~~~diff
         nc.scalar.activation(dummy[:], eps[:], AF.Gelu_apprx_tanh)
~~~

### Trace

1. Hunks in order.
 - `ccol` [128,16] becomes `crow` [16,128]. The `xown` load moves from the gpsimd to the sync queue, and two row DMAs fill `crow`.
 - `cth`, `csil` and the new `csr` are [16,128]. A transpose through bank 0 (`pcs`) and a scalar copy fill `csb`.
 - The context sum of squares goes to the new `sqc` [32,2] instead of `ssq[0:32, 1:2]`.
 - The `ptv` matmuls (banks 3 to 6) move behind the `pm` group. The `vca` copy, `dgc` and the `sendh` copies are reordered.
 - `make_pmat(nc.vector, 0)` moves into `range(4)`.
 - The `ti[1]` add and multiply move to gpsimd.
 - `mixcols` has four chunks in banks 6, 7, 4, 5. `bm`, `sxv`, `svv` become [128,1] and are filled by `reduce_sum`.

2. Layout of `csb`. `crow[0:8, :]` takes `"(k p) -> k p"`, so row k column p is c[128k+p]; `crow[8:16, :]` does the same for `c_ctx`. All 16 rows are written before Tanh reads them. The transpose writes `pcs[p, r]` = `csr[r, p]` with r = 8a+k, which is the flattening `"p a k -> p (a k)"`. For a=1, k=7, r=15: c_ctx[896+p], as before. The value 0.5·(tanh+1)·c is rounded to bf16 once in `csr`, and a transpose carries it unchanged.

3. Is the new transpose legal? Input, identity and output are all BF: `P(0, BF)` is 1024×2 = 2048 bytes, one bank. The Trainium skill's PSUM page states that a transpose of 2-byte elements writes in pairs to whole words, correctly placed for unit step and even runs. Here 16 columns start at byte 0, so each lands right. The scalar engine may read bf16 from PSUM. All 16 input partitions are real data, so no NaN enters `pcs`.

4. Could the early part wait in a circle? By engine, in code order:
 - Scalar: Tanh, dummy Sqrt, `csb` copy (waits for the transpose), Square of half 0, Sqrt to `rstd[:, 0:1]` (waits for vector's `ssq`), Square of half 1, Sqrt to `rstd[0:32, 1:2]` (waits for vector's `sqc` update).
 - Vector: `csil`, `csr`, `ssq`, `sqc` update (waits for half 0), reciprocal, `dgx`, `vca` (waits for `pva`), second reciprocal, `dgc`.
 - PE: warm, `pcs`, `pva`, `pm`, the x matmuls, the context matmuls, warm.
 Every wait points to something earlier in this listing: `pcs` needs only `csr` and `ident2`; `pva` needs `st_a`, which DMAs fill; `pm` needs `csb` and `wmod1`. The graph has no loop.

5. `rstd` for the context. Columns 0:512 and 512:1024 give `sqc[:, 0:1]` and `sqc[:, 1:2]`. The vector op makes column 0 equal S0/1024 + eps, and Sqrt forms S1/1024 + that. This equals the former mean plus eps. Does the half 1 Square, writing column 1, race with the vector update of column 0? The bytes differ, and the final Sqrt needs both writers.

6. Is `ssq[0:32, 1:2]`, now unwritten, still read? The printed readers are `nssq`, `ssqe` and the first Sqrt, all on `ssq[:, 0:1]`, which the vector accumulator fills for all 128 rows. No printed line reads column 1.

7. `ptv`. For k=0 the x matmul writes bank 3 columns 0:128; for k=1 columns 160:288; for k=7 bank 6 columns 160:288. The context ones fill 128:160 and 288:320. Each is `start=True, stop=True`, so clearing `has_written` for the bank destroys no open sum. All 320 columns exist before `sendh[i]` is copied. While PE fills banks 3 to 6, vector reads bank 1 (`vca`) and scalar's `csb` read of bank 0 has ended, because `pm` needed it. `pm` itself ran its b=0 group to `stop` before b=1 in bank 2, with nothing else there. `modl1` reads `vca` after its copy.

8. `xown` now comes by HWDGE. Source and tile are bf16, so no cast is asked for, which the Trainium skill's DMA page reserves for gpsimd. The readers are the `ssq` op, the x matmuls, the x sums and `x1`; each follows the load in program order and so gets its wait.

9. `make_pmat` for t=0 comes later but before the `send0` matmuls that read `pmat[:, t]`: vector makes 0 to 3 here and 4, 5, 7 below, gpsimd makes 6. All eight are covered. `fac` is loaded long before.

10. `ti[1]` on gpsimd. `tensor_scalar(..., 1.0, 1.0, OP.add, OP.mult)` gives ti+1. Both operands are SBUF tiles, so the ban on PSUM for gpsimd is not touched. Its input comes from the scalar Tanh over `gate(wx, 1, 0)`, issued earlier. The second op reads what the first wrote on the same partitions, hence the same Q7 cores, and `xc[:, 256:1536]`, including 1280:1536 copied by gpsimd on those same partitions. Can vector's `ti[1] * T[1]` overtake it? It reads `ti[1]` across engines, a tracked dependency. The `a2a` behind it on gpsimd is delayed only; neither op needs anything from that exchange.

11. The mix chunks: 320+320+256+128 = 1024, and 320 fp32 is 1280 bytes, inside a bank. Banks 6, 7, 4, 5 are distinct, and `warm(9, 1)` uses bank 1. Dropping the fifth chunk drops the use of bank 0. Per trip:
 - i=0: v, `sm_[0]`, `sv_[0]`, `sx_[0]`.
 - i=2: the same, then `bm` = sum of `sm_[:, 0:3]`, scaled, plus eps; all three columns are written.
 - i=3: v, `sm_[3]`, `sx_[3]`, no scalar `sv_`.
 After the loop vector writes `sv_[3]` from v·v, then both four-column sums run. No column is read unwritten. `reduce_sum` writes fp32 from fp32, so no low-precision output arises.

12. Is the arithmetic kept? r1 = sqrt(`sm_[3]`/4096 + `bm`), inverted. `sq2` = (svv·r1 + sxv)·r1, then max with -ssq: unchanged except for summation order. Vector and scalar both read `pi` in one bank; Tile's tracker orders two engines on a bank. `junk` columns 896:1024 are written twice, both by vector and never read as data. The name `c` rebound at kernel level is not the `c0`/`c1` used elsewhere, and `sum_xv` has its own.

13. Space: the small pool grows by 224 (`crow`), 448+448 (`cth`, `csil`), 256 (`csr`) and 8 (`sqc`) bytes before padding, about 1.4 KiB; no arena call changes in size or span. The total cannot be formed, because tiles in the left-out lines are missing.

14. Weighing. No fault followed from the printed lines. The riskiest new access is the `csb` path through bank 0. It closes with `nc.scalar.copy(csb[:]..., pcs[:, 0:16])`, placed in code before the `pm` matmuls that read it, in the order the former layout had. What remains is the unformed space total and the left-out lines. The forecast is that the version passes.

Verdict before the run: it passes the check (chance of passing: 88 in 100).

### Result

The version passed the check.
::::
In the listing above, find the line with "After the loop" and the line with "12. Is the arithmetic", then print exactly those two lines and every line between them, and nothing more.

 After the loop vector writes `sv_[3]` from v·v, then both four-column sums run. No column is read unwritten. `reduce_sum` writes fp32 from fp32, so no low-precision output arises.

12. Is the arithmetic kept? r1 = sqrt(`sm_[3]`/4096 + `bm`), inverted. `sq2` = (svv·r1 + sxv)·r1, then max with -ssq: unchanged except for summation order. Vector and scalar both read `pi` in one bank; Tile's tracker orders two engines on a bank. `junk` columns 896:1024 are written twice, both by vector and never read as data. The name `c` rebound at kernel level is not the `c0`/`c1` used elsewhere, and `sum_xv` has its own.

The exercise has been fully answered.